_Work instructions_:
Using the records below, give again exactly the lines from the line that contains "within 0.6 us." through the line that contains "zero), ratio 0.995.", both ends included, and only those.

_Provided data_:
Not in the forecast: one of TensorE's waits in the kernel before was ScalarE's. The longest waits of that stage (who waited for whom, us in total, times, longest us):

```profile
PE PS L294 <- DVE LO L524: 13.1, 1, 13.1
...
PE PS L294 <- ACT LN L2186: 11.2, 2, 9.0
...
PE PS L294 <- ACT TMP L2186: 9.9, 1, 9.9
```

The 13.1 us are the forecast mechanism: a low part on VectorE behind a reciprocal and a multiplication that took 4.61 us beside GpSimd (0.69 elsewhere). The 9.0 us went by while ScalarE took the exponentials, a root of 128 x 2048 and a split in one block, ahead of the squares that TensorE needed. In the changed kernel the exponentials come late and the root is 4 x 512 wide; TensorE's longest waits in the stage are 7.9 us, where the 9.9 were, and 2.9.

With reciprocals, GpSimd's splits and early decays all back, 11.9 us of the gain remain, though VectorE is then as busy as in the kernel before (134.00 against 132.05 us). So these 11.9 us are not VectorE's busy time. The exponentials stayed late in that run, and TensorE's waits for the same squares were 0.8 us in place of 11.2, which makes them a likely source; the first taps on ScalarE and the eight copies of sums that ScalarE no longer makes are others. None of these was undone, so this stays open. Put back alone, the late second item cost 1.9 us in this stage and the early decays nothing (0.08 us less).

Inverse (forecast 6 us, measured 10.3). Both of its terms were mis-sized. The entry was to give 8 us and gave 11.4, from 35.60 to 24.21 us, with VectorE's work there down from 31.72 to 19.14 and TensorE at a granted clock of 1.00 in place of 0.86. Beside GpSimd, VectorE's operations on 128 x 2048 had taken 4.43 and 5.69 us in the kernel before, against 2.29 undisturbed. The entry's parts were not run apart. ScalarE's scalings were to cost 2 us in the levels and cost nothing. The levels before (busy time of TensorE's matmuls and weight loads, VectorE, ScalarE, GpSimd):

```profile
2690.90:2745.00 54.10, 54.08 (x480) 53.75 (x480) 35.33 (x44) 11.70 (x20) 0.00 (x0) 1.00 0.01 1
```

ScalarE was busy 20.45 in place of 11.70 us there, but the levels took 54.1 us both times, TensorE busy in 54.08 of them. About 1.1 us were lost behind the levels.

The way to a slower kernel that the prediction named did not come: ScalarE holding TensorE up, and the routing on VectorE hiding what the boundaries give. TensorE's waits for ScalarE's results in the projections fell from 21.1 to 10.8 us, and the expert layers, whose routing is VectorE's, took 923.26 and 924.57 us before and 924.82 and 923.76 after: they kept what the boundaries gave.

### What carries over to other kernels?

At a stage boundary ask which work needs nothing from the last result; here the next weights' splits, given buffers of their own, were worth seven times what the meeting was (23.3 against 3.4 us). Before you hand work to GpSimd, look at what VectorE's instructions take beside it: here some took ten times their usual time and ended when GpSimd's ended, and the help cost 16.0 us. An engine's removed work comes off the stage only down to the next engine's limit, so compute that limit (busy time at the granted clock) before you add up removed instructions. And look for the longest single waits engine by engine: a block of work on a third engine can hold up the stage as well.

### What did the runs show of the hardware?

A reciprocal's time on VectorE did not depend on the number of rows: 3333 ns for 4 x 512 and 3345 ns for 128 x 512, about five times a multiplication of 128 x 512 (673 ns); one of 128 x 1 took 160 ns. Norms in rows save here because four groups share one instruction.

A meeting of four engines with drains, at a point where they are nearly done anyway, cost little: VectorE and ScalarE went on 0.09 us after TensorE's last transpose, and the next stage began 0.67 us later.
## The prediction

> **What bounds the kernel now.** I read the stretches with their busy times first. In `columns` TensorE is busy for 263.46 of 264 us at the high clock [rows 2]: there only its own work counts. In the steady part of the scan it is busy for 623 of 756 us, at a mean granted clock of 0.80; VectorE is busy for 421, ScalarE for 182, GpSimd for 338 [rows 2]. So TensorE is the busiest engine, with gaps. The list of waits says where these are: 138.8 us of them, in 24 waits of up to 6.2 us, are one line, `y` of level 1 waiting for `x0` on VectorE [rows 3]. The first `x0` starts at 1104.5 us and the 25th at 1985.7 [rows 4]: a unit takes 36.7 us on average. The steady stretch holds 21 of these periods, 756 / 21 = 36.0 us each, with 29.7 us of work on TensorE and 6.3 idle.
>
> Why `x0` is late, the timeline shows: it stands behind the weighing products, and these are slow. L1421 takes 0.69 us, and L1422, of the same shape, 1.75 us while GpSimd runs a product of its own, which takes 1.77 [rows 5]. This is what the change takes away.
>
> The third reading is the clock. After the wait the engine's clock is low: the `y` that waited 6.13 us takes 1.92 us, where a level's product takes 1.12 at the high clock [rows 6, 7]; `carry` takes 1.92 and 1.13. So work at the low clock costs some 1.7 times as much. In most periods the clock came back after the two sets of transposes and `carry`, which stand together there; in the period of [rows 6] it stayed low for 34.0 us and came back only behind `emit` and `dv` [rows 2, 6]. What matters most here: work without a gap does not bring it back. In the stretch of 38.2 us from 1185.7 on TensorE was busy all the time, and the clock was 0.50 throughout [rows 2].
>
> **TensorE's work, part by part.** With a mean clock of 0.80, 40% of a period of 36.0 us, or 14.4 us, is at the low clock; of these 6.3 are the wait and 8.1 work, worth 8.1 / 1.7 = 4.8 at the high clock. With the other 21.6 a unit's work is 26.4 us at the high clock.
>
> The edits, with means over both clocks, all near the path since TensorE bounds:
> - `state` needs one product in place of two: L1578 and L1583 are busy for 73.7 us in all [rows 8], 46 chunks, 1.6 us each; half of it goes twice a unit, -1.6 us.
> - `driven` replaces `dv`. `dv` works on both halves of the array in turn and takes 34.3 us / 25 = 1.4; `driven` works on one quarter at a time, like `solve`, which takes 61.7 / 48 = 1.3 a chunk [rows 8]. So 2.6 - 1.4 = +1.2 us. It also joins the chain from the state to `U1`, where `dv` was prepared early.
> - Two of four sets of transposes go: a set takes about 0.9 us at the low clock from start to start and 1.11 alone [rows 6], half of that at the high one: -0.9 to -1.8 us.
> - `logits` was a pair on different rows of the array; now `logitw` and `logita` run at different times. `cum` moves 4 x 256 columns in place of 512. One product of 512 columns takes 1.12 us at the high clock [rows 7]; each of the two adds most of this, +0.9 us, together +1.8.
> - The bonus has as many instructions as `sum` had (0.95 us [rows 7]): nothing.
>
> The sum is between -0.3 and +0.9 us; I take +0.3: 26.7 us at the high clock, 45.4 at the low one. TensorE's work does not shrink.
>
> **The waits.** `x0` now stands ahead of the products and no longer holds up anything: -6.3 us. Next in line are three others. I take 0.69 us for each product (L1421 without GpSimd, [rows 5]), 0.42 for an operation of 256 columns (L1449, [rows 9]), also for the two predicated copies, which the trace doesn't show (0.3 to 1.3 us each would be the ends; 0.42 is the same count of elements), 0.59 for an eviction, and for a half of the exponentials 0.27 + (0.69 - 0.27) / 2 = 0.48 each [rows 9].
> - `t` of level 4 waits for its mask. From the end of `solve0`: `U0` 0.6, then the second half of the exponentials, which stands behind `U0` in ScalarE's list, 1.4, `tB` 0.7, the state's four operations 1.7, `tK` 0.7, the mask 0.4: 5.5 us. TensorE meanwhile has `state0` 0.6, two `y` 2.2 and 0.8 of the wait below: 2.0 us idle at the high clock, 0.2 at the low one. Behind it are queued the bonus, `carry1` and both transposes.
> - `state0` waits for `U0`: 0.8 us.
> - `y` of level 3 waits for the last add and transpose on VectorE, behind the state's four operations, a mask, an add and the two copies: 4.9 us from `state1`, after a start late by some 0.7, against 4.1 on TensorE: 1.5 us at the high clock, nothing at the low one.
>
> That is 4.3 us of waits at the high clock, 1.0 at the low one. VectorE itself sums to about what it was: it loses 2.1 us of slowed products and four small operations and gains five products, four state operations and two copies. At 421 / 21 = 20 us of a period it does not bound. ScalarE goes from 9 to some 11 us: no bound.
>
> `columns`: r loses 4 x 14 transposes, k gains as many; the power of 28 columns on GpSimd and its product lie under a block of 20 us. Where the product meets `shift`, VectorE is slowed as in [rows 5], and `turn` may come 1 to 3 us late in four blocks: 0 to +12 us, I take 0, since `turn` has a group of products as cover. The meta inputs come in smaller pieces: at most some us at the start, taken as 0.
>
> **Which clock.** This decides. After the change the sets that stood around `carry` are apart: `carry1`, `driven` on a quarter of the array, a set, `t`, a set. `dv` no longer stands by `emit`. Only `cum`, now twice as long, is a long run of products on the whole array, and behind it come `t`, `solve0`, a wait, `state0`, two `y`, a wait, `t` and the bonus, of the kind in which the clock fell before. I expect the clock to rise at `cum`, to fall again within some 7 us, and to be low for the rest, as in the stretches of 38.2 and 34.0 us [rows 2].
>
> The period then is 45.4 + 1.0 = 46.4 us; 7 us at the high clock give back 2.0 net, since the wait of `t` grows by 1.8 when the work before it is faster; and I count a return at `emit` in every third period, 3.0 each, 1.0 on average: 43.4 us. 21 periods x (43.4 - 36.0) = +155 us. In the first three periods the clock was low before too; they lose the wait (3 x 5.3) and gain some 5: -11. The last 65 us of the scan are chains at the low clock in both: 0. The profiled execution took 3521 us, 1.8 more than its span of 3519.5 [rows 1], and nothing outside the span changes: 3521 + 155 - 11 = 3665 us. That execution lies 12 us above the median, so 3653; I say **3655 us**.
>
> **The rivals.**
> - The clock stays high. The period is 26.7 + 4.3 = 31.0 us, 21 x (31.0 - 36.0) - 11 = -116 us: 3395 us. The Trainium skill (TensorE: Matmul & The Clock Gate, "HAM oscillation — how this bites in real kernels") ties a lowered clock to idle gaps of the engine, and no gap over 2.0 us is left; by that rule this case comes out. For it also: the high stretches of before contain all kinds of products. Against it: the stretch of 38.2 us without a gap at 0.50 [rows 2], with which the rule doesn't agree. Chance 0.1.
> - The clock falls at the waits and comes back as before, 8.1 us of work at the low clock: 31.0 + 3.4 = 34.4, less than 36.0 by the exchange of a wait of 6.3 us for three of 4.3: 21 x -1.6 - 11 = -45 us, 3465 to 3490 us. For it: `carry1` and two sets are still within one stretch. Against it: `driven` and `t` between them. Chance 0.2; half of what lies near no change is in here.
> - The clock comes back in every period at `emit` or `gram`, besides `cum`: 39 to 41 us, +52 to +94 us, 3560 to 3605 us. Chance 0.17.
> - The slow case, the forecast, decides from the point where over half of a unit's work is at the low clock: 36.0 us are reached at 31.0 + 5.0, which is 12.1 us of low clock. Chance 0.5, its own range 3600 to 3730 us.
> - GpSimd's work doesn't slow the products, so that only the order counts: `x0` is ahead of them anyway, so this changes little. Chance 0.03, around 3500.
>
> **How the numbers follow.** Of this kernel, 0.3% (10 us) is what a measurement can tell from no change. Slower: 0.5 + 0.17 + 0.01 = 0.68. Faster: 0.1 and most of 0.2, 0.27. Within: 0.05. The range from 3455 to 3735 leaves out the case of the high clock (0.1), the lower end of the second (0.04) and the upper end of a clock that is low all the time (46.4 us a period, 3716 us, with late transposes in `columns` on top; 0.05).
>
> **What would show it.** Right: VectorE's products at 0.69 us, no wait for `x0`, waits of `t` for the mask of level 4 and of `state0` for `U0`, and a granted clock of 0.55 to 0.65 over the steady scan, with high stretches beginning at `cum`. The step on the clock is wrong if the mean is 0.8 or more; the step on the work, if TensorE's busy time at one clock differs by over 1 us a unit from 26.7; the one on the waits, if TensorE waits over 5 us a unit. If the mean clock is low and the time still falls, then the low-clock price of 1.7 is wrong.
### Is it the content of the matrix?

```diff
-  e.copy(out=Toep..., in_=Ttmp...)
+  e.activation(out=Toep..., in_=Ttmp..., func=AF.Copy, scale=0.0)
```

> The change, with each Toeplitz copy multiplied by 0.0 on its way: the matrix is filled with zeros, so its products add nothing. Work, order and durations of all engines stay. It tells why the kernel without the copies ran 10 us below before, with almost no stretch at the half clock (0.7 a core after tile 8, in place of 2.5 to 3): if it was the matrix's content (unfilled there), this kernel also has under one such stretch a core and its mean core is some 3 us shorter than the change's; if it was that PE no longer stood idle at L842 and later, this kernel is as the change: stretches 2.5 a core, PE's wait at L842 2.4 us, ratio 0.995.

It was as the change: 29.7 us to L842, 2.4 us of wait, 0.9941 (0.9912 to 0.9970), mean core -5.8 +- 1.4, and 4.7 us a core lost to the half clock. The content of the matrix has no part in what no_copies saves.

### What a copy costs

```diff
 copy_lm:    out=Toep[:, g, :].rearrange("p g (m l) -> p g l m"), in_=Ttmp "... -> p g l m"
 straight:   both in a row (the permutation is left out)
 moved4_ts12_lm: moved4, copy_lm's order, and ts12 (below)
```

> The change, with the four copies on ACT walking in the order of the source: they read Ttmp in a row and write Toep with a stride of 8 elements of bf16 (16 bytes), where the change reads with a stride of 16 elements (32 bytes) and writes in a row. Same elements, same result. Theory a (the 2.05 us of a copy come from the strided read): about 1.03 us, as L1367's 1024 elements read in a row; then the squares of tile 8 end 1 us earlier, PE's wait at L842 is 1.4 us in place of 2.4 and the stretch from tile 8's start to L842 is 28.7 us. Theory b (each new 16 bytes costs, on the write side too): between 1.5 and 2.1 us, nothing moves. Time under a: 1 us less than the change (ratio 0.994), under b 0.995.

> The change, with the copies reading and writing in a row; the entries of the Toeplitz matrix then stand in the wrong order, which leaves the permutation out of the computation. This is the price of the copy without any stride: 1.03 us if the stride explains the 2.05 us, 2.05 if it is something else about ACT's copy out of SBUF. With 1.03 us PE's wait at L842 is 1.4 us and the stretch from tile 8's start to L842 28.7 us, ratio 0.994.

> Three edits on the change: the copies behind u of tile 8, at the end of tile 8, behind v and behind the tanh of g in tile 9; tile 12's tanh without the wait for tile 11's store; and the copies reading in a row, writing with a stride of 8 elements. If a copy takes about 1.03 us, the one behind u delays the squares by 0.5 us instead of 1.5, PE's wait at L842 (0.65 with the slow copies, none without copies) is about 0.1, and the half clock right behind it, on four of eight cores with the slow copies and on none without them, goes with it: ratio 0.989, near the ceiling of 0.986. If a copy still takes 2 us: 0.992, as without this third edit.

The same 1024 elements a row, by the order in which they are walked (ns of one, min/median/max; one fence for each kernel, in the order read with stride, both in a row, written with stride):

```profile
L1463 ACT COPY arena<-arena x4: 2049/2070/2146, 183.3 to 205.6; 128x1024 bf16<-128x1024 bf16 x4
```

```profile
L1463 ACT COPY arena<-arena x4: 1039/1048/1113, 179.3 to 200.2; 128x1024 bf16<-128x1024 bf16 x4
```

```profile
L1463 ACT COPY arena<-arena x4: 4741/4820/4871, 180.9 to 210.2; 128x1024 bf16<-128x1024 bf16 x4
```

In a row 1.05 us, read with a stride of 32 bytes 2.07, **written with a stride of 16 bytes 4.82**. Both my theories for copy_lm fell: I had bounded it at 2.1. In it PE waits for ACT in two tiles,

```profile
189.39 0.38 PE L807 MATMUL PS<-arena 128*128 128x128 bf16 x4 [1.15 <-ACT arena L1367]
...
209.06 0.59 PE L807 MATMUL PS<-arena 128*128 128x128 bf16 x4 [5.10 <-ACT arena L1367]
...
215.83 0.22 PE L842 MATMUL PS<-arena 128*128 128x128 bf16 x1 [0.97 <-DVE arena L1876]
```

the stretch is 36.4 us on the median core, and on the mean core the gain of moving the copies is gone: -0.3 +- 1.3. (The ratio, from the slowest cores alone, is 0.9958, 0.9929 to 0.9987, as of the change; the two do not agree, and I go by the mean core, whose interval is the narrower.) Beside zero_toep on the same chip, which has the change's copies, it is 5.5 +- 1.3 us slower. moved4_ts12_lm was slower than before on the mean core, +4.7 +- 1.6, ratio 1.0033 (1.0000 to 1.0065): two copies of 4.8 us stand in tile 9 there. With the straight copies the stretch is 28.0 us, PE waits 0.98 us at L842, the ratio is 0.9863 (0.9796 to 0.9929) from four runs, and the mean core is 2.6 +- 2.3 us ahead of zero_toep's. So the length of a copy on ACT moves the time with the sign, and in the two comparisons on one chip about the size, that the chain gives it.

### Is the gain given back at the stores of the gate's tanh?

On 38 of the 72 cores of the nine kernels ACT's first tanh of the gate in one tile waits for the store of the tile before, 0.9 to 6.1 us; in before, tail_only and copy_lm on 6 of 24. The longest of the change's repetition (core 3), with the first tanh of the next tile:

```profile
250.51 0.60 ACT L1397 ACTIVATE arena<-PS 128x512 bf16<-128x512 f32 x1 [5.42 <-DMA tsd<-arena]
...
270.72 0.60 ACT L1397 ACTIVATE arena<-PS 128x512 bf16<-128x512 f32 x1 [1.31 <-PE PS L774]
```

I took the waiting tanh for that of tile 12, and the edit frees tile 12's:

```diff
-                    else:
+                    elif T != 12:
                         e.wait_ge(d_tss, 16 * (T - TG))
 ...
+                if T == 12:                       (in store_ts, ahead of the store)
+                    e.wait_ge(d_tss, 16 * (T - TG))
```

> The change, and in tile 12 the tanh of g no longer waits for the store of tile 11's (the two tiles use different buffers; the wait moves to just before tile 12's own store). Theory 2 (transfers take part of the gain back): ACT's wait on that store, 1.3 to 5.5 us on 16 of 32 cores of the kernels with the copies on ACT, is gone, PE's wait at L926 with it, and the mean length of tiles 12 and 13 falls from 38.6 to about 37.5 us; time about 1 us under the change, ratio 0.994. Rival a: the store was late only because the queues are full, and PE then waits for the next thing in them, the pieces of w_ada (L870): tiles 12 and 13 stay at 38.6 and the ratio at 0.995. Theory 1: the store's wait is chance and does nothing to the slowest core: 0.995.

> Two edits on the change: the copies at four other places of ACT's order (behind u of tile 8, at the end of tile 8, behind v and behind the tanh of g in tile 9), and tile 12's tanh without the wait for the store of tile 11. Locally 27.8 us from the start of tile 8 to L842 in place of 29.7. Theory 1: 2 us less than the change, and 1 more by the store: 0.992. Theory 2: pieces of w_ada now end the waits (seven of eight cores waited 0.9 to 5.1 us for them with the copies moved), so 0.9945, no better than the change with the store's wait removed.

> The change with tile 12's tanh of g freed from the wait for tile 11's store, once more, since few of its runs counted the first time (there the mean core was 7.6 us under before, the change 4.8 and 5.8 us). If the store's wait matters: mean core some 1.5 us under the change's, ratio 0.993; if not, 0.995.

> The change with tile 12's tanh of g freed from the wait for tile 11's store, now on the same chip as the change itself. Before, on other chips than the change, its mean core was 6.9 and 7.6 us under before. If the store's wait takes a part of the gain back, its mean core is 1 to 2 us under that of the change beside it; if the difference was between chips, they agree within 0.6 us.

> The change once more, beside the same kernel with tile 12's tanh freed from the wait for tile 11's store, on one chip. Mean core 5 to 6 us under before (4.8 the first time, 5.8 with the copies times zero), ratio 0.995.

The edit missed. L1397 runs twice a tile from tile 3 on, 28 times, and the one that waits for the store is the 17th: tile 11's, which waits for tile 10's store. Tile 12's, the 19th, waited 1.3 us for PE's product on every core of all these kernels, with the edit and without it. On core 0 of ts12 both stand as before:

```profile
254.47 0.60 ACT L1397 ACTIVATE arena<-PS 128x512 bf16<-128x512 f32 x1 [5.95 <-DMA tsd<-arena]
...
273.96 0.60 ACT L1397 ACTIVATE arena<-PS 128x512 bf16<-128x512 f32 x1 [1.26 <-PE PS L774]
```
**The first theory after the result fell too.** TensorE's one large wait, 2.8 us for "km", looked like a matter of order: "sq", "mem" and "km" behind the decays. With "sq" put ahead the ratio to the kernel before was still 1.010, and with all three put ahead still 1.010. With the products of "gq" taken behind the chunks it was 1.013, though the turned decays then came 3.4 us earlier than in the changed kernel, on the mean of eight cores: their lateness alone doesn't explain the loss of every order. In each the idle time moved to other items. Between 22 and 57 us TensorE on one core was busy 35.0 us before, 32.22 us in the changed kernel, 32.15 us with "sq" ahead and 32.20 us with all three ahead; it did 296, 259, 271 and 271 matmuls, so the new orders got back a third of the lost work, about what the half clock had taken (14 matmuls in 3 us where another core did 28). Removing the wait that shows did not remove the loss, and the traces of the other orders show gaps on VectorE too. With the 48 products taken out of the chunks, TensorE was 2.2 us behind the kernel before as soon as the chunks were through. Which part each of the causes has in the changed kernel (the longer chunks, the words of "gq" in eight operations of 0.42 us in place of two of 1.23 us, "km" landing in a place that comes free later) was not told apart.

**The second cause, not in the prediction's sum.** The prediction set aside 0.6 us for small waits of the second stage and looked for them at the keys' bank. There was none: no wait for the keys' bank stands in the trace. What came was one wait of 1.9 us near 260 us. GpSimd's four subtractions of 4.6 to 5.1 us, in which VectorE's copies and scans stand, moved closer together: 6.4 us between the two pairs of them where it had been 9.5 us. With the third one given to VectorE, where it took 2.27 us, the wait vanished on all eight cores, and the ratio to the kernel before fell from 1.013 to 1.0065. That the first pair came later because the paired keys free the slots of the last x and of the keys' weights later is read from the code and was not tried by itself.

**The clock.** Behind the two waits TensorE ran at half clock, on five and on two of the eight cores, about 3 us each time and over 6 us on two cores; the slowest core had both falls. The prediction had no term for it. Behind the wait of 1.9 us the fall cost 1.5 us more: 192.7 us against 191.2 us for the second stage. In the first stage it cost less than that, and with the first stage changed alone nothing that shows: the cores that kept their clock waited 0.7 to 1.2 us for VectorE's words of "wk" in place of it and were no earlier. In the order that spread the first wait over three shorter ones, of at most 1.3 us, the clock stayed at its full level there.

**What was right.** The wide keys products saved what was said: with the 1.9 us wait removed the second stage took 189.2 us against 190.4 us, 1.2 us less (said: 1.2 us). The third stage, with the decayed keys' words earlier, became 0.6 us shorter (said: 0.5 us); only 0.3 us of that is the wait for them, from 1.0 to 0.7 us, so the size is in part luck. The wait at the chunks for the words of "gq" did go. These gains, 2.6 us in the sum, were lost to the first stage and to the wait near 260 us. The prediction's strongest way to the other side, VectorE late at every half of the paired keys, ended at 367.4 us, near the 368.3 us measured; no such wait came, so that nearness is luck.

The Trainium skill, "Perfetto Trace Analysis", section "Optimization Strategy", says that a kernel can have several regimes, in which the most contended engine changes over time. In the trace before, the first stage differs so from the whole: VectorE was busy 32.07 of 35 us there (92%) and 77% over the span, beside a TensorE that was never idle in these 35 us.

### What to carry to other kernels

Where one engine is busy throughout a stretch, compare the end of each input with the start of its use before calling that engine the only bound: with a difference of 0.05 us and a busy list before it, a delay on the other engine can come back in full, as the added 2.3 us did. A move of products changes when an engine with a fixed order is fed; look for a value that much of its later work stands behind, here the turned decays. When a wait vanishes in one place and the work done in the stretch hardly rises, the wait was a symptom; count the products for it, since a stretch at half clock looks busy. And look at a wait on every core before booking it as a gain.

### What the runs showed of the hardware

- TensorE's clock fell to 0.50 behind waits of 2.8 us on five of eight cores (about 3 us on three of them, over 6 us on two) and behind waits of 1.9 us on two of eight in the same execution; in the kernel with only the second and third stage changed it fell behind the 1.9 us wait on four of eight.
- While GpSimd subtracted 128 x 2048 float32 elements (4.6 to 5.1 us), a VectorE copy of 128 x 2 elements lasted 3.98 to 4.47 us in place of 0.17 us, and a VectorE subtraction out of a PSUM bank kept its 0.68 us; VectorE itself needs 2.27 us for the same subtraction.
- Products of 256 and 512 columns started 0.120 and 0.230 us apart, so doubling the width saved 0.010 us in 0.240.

_Task solution_:
> The change with tile 12's tanh of g freed from the wait for tile 11's store, now on the same chip as the change itself. Before, on other chips than the change, its mean core was 6.9 and 7.6 us under before. If the store's wait takes a part of the gain back, its mean core is 1 to 2 us under that of the change beside it; if the difference was between chips, they agree within 0.6 us.

> The change once more, beside the same kernel with tile 12's tanh freed from the wait for tile 11's store, on one chip. Mean core 5 to 6 us under before (4.8 the first time, 5.8 with the copies times zero), ratio 0.995.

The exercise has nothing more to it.